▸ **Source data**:
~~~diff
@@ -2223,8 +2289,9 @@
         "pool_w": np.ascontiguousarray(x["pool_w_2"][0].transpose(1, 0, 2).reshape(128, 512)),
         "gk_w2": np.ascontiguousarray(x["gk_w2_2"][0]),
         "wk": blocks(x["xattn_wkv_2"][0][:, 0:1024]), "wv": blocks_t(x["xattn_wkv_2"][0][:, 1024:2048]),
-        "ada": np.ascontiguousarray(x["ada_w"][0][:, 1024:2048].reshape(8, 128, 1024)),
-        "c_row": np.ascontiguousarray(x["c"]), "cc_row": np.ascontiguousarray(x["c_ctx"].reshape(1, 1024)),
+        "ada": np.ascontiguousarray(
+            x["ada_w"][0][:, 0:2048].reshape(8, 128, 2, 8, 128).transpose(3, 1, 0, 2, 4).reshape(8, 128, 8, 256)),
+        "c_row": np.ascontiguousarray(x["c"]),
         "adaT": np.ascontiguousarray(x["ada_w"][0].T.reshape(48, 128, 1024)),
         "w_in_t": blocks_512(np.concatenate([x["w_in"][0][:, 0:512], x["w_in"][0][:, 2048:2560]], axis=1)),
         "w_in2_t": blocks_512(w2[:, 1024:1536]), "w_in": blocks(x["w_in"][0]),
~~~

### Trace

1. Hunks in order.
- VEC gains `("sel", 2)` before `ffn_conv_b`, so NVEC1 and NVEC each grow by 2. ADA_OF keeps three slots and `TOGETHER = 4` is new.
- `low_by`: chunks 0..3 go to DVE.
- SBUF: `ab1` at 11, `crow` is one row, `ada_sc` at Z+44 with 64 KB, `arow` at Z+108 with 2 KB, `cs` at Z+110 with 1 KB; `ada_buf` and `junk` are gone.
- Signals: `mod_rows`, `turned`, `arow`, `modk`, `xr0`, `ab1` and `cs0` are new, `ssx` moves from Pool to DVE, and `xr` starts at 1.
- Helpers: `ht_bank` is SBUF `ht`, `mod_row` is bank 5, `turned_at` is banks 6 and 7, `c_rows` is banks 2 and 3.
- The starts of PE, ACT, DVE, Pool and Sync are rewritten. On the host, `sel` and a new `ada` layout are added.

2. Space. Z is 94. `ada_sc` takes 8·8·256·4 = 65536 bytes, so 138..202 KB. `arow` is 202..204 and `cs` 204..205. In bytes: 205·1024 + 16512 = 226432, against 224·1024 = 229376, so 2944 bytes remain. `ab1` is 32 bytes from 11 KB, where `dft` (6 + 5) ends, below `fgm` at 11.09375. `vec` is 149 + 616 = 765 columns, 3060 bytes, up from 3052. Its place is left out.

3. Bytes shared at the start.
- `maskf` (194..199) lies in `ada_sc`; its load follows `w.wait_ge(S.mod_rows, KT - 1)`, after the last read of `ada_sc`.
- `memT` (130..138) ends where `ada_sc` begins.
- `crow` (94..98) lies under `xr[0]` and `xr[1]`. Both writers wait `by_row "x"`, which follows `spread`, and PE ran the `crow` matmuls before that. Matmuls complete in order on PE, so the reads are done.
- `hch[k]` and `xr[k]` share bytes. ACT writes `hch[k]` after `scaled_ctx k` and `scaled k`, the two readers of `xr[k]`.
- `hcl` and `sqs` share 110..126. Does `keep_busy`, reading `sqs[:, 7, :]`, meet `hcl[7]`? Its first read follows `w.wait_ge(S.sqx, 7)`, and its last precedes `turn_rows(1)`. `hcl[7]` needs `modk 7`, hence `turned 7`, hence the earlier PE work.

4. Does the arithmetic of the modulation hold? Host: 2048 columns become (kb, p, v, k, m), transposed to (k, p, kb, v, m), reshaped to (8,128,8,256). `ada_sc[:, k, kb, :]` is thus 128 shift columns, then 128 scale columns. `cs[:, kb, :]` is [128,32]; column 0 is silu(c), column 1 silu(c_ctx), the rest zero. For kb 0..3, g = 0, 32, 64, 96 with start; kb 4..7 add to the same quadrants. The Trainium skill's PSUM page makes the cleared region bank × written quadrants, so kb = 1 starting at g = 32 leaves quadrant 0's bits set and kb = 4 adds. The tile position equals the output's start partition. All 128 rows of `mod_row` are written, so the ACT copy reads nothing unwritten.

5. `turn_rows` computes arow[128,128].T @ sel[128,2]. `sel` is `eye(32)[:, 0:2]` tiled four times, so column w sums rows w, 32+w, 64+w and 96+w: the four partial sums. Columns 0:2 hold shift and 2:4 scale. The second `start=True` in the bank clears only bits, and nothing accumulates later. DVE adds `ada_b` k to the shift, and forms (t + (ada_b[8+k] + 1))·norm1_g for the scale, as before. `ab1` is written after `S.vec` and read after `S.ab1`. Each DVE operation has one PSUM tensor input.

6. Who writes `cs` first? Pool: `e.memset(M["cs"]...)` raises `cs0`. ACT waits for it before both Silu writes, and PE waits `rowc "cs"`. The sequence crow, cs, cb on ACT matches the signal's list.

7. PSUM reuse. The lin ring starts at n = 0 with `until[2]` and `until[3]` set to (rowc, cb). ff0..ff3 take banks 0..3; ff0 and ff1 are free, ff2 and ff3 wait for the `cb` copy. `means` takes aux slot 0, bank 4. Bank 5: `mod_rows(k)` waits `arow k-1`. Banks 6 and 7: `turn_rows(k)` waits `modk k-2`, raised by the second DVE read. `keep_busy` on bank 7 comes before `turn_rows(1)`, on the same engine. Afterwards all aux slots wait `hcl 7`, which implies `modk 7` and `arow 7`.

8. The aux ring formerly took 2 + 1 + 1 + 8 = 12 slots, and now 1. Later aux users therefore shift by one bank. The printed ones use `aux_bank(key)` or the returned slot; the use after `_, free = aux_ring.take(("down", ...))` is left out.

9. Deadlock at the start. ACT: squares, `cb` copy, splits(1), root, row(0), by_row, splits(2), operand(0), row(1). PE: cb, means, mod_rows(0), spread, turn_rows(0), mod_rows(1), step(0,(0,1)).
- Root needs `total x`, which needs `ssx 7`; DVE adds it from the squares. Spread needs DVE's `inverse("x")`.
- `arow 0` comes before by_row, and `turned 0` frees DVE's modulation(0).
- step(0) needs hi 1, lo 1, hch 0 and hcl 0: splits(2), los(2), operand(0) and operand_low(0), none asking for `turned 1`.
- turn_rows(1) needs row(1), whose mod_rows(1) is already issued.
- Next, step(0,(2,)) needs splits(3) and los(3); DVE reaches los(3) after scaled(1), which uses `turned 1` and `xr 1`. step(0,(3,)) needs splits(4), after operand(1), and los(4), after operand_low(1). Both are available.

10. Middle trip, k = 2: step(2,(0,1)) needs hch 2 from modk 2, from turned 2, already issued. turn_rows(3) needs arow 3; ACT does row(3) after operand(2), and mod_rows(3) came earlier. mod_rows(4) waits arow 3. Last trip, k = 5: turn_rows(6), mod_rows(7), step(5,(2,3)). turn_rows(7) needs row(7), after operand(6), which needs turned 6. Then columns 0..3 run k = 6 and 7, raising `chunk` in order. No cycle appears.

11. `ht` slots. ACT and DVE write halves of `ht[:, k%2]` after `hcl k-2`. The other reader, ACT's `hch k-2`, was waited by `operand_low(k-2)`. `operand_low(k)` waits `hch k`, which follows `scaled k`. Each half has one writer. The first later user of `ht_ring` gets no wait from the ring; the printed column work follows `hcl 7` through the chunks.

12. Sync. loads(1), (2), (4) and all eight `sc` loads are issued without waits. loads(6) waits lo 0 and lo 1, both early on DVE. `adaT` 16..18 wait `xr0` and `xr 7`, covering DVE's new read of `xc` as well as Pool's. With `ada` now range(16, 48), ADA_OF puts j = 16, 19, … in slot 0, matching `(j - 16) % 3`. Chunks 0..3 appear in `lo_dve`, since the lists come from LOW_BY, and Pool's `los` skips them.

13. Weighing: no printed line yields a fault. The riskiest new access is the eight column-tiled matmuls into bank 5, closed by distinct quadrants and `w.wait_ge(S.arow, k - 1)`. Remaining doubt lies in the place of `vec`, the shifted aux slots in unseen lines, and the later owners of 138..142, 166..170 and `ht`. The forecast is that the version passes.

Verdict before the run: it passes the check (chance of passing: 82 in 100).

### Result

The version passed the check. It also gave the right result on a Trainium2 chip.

▸ **INSTRUCTIONS TO FOLLOW**: Work out how many lines of the data hold the string "check". Reply with that number alone.

▸ **TASK RESPONSE**: 2